+++ DATA FOR ANALYSIS +++
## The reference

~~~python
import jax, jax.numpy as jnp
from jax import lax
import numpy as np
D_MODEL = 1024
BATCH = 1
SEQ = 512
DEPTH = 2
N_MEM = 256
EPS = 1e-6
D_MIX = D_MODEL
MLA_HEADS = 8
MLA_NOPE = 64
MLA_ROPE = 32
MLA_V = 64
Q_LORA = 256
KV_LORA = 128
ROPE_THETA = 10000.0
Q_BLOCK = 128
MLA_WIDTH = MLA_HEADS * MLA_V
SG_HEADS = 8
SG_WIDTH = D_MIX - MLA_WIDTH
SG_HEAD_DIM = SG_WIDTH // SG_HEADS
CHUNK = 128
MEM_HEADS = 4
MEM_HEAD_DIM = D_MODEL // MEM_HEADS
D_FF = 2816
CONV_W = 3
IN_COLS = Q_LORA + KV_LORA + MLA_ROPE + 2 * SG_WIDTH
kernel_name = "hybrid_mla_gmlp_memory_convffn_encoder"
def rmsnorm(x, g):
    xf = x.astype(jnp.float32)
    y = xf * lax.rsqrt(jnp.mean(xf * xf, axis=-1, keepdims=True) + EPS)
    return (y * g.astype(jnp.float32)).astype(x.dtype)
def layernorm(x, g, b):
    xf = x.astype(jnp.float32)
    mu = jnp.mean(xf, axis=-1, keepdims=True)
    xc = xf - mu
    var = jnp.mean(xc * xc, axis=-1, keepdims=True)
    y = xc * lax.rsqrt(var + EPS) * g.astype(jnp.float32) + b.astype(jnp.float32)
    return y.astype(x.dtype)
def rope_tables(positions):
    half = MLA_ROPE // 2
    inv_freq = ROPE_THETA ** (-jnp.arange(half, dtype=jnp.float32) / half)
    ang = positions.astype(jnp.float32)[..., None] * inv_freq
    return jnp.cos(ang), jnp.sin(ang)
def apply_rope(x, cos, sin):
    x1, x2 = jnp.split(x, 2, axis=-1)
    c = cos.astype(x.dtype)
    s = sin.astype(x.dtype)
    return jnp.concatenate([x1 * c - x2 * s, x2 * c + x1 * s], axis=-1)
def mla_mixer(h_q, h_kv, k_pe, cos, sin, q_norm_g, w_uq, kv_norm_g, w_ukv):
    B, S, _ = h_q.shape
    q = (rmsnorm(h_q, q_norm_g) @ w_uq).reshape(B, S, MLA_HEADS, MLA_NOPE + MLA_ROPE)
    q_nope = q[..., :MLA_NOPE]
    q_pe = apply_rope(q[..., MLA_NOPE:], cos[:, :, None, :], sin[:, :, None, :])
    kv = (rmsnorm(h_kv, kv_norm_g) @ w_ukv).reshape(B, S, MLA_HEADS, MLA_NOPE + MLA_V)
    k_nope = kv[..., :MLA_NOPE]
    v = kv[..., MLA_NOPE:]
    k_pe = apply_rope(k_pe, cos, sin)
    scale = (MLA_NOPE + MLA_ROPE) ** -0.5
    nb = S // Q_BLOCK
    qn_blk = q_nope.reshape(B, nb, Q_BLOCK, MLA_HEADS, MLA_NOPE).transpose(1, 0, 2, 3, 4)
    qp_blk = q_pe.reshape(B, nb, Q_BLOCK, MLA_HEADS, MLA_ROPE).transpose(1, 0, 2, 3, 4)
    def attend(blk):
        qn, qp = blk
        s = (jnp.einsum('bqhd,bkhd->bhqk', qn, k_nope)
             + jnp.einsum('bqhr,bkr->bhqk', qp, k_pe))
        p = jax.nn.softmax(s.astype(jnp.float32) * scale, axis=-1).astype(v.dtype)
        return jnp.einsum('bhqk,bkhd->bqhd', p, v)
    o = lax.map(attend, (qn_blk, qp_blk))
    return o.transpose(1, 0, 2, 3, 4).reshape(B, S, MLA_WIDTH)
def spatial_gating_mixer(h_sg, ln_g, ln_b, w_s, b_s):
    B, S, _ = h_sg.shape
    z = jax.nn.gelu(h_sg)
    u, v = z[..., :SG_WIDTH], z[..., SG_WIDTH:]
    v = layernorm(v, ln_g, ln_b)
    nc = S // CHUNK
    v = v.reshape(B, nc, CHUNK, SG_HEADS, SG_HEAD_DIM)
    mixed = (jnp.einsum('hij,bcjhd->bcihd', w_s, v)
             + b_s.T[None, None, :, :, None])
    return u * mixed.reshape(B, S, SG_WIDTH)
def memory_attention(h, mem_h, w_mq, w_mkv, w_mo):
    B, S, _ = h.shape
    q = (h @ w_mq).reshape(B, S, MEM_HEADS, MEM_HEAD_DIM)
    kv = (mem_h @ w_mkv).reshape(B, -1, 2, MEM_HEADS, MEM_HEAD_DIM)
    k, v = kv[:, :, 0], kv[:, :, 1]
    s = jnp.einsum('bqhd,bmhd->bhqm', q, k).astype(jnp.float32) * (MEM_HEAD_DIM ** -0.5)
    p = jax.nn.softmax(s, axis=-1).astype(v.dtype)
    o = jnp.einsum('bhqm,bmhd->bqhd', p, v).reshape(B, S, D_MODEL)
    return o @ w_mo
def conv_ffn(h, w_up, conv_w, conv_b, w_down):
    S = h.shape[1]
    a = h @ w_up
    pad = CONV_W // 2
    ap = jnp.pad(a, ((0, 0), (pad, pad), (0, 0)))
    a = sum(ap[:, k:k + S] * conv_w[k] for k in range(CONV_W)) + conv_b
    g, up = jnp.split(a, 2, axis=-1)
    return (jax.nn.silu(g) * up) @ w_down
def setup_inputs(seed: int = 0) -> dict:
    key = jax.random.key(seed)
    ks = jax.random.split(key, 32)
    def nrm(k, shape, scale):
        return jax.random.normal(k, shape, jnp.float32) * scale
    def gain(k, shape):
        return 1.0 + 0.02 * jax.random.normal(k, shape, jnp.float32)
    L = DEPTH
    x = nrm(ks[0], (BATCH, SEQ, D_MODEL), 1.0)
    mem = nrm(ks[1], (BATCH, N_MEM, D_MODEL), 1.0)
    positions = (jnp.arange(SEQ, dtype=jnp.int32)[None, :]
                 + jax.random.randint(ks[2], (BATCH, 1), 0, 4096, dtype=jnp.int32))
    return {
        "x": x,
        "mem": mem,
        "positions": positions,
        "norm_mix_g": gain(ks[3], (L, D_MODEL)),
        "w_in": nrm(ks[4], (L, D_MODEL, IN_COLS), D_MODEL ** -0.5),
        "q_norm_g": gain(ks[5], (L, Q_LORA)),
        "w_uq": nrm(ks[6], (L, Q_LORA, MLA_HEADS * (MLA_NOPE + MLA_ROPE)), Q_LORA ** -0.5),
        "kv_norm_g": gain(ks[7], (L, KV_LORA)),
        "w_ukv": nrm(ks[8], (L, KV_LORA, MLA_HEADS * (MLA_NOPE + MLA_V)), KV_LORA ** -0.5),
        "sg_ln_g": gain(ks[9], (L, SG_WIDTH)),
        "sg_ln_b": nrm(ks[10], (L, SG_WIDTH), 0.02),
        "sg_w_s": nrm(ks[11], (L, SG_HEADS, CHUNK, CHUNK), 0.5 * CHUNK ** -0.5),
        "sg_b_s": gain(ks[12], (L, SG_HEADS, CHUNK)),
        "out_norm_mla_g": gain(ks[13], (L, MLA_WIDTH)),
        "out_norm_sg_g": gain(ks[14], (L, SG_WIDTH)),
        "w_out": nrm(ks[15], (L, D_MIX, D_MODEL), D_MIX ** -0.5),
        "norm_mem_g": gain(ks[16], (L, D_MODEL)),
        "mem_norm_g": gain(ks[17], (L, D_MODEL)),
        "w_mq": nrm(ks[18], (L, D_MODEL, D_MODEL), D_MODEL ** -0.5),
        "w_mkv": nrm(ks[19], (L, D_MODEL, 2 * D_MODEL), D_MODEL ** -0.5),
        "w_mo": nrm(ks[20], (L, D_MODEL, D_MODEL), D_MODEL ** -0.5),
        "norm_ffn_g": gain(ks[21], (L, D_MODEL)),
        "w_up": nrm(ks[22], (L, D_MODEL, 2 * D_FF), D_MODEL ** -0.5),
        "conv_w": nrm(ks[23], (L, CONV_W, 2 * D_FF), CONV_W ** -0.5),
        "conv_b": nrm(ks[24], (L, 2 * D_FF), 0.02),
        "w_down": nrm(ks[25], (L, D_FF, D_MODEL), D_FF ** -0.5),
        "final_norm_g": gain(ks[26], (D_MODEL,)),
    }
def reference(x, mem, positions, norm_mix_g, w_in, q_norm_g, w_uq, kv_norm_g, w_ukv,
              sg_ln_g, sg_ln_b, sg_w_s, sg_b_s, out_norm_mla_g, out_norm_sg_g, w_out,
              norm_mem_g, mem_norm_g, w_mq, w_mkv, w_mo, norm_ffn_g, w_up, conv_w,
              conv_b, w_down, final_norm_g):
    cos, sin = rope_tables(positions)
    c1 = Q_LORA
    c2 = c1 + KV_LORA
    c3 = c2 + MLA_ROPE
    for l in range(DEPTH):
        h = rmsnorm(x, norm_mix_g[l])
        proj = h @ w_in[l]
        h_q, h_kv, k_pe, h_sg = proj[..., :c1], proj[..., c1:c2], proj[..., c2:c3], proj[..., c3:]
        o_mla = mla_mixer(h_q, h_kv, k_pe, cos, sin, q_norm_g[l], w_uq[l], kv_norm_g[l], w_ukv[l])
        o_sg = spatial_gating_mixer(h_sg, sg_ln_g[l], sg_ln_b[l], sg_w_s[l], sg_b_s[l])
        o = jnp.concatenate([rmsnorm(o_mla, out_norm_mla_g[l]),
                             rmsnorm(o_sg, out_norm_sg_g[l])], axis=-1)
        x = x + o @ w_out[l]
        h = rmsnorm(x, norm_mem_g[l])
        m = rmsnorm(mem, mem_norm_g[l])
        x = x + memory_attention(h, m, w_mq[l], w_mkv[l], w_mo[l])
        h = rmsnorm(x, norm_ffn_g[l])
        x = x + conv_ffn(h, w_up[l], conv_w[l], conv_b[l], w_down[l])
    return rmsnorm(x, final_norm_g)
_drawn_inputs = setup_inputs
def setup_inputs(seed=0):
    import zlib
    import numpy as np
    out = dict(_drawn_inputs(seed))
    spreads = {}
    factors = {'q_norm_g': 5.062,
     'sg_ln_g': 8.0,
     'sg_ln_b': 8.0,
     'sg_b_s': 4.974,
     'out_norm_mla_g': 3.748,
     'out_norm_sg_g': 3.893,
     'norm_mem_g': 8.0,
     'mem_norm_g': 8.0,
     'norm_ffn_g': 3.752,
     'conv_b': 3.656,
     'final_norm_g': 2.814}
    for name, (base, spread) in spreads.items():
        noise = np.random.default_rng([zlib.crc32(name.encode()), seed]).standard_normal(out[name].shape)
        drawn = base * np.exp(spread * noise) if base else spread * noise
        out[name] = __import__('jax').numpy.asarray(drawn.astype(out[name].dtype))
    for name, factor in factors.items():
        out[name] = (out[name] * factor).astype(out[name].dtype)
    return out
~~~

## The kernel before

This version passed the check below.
+++
+++ DATA FOR ANALYSIS +++
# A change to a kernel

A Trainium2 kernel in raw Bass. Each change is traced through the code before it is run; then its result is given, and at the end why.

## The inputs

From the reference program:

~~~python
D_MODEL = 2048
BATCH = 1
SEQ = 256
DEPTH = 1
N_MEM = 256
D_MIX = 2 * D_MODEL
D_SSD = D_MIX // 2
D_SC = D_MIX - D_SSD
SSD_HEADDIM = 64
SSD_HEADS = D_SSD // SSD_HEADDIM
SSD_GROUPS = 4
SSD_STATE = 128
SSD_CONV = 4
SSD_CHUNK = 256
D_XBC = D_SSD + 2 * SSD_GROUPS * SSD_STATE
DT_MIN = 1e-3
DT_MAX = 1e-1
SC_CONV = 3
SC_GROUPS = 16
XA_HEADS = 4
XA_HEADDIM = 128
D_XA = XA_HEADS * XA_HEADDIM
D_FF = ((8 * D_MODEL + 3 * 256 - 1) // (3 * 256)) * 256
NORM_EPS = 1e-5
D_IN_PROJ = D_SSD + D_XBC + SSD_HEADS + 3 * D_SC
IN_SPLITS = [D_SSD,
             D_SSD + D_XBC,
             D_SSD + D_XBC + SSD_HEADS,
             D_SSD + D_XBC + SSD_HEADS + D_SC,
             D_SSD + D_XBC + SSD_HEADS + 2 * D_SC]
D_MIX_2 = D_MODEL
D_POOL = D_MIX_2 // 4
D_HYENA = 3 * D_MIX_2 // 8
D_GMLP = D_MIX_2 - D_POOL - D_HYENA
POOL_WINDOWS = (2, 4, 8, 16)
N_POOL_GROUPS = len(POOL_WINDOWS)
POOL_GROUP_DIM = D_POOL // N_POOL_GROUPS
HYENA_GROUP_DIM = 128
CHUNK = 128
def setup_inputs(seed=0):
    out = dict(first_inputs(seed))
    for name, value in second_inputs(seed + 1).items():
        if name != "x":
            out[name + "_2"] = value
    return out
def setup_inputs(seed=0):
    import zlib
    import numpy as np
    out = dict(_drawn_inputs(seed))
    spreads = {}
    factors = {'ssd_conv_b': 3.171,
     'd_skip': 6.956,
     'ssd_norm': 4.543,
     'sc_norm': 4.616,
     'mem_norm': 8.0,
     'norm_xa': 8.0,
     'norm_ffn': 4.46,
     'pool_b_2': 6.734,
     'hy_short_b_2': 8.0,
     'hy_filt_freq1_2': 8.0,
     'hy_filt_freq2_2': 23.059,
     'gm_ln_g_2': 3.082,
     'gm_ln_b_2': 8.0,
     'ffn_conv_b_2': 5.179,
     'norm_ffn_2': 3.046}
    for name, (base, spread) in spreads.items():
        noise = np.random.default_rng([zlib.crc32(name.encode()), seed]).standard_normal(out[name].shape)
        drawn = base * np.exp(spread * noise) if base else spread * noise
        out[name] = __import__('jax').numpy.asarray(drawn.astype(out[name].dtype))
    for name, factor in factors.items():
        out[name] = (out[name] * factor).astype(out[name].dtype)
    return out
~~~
+++
Please copy each line of the material that contains the word "before".

## The kernel before
A Trainium2 kernel in raw Bass. Each change is traced through the code before it is run; then its result is given, and at the end why.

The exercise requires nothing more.